━━ Information shown
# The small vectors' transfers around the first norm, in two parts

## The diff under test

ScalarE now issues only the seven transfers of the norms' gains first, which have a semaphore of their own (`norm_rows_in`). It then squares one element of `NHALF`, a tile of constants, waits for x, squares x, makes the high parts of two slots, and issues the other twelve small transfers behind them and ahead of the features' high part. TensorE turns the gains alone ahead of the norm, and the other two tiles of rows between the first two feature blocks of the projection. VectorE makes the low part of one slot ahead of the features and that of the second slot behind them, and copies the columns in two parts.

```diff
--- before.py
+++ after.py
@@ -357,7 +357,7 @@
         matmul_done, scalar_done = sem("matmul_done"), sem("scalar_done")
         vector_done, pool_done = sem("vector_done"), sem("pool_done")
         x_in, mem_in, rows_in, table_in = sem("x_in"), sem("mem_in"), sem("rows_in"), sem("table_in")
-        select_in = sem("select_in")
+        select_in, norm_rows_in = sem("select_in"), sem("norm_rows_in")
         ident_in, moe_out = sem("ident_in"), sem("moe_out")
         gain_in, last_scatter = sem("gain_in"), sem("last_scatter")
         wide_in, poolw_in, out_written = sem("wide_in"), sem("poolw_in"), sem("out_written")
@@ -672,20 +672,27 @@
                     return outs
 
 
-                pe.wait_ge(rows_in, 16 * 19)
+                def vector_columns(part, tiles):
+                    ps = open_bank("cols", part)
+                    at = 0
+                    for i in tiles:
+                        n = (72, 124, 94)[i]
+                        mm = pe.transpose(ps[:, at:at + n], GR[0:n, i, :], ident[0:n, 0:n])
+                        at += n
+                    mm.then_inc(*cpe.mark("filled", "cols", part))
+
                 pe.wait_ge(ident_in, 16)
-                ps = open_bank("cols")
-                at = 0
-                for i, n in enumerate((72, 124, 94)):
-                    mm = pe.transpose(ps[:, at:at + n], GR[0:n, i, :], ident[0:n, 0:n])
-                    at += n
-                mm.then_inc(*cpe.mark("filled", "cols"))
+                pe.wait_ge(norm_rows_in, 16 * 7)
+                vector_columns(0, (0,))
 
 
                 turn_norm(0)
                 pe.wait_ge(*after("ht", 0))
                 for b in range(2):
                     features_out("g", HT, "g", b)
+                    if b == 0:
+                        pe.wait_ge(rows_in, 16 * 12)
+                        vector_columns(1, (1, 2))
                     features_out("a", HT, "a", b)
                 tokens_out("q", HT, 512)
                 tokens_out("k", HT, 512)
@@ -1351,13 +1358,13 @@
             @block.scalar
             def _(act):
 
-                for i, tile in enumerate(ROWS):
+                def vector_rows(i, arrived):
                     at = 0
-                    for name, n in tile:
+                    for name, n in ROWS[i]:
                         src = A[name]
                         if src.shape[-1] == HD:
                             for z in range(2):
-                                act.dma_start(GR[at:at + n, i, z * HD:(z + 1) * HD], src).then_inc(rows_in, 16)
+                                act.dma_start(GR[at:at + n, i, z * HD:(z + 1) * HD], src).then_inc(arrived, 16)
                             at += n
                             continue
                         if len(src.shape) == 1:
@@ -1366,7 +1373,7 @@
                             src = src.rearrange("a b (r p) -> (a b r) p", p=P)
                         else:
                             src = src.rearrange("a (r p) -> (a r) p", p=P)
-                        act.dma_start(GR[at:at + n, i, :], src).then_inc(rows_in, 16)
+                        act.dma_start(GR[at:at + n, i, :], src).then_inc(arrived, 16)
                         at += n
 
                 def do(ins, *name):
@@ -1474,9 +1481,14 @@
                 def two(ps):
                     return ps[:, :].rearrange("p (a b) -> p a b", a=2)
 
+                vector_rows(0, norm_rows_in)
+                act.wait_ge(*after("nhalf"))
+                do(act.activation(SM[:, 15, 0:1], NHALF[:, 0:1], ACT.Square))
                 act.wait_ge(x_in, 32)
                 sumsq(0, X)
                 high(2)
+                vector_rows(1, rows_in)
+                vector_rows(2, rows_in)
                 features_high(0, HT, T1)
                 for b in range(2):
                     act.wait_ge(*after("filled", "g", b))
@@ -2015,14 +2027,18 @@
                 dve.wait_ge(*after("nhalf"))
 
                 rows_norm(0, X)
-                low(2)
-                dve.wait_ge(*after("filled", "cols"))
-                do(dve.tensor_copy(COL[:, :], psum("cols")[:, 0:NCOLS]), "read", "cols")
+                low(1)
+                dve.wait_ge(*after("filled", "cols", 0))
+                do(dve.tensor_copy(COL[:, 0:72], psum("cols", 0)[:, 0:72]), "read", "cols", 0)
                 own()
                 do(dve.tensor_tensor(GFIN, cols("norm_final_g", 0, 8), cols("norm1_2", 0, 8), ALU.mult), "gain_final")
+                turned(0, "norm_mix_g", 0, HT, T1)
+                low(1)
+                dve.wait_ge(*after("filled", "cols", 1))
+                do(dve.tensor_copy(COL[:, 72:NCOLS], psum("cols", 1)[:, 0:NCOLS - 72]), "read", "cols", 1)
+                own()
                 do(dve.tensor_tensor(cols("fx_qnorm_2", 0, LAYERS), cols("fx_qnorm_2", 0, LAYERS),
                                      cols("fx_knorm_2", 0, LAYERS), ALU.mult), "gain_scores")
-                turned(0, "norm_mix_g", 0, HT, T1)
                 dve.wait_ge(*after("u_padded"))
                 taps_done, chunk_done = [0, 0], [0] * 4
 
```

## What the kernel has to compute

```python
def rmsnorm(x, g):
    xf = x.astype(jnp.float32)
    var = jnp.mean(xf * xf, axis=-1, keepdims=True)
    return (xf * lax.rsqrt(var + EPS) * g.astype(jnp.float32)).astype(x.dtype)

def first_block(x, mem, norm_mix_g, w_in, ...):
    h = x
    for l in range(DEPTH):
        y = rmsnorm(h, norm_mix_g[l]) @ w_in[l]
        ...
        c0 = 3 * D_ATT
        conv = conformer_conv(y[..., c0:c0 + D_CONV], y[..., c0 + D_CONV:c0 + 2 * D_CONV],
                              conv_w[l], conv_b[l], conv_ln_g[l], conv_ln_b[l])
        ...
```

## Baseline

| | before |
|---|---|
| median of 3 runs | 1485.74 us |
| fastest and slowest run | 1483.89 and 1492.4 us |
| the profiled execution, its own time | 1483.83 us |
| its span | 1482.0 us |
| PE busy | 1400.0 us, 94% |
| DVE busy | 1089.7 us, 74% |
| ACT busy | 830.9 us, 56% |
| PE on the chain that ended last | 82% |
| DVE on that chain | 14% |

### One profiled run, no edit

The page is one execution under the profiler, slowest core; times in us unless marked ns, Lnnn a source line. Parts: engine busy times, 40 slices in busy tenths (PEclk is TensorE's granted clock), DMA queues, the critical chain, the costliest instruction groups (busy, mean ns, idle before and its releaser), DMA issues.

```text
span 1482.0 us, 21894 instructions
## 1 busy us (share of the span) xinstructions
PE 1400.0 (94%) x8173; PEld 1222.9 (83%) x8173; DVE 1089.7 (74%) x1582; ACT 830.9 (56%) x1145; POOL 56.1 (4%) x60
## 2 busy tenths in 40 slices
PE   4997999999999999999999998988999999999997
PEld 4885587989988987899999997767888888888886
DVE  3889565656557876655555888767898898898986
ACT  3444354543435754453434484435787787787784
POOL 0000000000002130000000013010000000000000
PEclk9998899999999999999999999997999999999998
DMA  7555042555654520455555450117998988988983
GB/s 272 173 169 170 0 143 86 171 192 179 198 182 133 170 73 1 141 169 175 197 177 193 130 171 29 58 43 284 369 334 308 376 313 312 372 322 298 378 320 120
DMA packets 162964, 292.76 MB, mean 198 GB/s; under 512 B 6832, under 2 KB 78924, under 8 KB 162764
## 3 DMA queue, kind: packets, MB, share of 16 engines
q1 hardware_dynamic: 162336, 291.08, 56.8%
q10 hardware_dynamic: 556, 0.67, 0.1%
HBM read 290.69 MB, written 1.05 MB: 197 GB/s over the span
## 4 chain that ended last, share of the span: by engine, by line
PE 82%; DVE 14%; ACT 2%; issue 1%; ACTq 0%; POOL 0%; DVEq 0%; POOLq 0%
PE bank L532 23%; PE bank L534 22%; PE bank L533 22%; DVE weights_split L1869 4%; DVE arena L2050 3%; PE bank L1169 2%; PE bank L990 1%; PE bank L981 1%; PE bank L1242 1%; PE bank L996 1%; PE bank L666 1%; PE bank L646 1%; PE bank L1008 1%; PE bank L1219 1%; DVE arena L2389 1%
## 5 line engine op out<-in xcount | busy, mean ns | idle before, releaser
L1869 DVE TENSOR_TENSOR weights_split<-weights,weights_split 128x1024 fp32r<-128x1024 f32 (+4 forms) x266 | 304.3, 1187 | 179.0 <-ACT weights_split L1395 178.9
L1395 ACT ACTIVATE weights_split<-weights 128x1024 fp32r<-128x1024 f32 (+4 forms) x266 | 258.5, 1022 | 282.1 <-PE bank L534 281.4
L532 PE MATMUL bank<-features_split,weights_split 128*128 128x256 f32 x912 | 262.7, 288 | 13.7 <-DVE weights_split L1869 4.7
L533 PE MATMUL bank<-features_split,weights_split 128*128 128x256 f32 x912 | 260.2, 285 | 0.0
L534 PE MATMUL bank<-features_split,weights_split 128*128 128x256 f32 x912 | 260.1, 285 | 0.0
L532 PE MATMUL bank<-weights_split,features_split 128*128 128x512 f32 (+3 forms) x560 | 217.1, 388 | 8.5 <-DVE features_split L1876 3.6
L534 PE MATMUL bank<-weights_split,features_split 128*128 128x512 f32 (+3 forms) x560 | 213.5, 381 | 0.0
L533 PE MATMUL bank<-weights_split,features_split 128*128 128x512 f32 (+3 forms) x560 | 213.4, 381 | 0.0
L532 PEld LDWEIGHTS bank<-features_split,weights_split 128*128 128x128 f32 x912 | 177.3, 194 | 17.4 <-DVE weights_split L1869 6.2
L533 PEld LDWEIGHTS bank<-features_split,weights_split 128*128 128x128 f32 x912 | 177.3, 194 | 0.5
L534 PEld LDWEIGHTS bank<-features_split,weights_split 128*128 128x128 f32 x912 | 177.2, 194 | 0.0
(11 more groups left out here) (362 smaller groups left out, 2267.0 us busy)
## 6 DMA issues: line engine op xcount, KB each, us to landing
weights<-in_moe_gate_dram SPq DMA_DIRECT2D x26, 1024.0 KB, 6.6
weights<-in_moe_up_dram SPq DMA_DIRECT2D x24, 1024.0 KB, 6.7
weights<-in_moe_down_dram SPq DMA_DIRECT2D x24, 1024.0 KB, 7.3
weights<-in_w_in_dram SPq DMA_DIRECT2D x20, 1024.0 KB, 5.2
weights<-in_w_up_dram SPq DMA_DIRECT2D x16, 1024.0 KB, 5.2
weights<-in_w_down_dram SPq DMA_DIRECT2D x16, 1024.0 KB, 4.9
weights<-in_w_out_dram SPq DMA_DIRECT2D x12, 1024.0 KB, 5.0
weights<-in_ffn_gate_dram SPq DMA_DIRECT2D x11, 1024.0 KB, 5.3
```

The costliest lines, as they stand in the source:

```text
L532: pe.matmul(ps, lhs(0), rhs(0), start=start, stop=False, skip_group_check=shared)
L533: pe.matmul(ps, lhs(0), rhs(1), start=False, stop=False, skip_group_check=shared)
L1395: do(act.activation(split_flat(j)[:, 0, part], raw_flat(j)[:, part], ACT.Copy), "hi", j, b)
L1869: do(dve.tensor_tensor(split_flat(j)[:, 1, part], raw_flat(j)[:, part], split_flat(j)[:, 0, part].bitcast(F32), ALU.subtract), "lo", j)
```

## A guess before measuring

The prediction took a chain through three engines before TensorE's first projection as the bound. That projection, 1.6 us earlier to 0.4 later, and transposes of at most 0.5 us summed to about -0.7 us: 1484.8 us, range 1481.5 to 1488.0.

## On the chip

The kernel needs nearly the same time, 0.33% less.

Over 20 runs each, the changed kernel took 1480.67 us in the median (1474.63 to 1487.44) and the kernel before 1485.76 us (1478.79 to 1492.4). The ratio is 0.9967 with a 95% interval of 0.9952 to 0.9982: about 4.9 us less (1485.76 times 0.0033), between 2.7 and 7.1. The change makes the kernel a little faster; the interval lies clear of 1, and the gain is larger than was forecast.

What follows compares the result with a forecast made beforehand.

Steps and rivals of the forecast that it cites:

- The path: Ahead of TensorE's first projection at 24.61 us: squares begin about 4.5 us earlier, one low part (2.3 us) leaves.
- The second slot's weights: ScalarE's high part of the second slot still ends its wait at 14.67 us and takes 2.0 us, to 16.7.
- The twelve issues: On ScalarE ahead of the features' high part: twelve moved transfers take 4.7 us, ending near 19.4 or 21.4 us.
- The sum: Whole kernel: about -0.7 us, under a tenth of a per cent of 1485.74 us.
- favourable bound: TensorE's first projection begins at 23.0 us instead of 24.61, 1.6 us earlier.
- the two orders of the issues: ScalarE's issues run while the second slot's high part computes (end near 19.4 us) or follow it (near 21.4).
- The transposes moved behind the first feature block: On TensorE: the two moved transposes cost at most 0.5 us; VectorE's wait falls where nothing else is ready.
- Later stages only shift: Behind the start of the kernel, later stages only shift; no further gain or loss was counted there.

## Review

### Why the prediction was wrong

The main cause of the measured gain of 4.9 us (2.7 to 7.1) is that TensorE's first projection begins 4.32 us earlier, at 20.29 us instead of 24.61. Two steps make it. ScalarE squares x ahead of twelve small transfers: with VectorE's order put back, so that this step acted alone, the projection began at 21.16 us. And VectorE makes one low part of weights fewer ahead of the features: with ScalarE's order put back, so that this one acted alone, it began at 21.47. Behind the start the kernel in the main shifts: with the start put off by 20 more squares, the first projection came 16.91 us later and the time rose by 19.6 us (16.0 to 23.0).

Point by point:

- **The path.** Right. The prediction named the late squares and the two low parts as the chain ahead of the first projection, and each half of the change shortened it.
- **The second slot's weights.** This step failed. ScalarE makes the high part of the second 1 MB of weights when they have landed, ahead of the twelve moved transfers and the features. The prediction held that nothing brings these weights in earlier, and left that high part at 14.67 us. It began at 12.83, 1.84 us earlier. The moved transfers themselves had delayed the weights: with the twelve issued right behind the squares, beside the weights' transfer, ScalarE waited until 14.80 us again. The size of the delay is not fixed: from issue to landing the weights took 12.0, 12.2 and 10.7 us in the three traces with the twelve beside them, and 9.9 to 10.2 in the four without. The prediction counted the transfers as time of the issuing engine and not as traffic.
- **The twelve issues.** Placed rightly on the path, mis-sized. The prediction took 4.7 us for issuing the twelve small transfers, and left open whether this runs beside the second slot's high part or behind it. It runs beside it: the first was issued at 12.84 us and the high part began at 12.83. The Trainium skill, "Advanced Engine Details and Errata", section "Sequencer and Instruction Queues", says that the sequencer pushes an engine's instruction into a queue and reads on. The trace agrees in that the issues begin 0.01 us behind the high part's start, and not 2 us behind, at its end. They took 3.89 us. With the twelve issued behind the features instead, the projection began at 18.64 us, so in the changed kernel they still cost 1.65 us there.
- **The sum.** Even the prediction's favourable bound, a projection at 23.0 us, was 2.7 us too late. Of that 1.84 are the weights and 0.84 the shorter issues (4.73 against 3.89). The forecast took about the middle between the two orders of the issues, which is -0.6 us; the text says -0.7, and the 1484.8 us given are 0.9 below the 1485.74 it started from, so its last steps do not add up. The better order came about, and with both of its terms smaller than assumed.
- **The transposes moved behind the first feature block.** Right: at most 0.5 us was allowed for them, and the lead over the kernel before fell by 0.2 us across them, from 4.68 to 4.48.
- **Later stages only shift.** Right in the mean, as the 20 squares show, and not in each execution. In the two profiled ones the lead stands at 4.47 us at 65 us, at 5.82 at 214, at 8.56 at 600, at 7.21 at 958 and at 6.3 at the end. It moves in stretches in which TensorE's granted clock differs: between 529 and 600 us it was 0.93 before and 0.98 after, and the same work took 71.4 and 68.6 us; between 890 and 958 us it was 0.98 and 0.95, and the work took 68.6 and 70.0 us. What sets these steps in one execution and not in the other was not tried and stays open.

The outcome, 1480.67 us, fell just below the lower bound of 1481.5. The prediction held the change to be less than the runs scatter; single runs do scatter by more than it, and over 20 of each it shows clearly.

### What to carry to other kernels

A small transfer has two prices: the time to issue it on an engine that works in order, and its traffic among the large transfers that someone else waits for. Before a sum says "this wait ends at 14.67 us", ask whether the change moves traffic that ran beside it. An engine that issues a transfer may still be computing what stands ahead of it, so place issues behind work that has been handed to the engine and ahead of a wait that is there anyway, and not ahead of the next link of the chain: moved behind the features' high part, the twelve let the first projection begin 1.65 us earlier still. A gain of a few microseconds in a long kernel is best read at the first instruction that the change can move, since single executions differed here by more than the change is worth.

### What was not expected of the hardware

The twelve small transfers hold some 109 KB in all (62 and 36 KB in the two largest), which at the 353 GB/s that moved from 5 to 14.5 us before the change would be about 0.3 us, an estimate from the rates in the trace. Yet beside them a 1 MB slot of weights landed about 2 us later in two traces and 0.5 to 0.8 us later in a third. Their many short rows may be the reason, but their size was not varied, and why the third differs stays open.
━━━━
━━ Information shown
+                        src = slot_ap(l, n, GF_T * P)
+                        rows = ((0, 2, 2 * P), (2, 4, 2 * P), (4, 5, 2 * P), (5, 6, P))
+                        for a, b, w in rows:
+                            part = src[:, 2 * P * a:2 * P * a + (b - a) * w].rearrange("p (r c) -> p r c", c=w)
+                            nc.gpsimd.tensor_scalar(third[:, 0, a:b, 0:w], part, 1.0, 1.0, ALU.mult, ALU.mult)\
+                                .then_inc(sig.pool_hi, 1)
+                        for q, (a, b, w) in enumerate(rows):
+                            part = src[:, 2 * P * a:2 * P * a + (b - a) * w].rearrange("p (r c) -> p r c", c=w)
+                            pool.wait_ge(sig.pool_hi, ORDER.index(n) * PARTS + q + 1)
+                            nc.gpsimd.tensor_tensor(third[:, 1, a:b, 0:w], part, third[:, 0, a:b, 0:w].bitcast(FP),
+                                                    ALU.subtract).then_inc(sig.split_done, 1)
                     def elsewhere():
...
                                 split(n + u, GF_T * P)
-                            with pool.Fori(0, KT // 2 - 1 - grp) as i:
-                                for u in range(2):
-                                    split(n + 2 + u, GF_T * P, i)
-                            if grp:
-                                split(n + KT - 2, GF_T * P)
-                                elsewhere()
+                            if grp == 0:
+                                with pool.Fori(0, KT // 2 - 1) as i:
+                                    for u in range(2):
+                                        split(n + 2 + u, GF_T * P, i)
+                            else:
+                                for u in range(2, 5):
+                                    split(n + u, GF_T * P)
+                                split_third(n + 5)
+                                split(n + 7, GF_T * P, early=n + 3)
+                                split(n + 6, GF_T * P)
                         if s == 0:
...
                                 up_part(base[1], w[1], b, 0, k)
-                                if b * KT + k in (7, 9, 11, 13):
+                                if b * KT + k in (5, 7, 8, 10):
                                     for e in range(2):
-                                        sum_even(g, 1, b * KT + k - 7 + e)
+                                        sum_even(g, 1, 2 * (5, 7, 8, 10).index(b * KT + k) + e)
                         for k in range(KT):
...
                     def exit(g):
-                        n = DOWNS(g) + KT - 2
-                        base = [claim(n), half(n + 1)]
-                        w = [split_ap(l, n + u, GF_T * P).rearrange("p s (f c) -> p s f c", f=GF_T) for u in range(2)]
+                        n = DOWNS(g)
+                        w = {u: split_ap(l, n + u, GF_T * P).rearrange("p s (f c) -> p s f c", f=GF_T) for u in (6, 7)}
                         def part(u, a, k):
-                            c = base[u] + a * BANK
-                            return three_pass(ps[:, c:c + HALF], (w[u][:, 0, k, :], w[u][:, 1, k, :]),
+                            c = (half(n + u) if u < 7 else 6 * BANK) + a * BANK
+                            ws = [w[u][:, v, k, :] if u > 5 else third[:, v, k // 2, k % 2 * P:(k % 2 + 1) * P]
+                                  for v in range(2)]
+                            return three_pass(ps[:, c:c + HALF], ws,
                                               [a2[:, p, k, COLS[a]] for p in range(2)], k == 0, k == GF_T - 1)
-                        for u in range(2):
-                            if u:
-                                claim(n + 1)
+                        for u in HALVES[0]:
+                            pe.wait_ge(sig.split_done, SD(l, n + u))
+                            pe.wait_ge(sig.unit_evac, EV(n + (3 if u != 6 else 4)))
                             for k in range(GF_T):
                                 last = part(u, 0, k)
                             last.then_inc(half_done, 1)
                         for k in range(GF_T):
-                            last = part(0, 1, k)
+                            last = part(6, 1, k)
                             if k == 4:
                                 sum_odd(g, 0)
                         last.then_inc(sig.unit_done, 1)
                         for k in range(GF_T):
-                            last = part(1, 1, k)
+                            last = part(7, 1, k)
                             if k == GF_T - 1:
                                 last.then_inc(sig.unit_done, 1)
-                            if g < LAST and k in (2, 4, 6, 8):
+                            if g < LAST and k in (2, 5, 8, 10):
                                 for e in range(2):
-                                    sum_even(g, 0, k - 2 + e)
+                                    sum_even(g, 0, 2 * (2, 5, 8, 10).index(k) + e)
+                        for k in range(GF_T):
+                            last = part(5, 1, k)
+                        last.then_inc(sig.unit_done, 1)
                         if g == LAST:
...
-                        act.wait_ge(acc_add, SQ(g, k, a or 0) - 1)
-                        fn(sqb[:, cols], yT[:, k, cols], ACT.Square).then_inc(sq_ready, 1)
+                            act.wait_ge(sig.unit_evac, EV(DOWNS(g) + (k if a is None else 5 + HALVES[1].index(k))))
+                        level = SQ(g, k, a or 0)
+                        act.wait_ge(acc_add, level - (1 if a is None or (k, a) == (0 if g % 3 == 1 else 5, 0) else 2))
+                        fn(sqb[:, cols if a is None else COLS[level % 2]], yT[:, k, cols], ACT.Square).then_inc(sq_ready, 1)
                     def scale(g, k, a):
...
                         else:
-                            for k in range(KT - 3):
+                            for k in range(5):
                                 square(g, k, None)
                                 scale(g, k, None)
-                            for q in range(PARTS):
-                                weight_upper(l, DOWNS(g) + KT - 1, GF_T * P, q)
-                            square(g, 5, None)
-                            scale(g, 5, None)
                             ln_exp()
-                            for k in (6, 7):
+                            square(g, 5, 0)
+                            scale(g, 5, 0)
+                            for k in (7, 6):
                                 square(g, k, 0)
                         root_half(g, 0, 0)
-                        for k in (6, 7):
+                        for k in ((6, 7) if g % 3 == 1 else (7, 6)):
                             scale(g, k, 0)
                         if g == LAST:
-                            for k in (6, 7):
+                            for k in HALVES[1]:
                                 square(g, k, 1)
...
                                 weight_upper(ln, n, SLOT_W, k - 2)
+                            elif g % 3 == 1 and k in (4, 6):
━━━━
→ Task prompt
Above are the records; from them, give again exactly the lines from the one containing "What follows compares" through the one containing "- The path: Ahead", both included.

→ Response to the exercise
What follows compares the result with a forecast made beforehand.

Steps and rivals of the forecast that it cites:

- The path: Ahead of TensorE's first projection at 24.61 us: squares begin about 4.5 us earlier, one low part (2.3 us) leaves.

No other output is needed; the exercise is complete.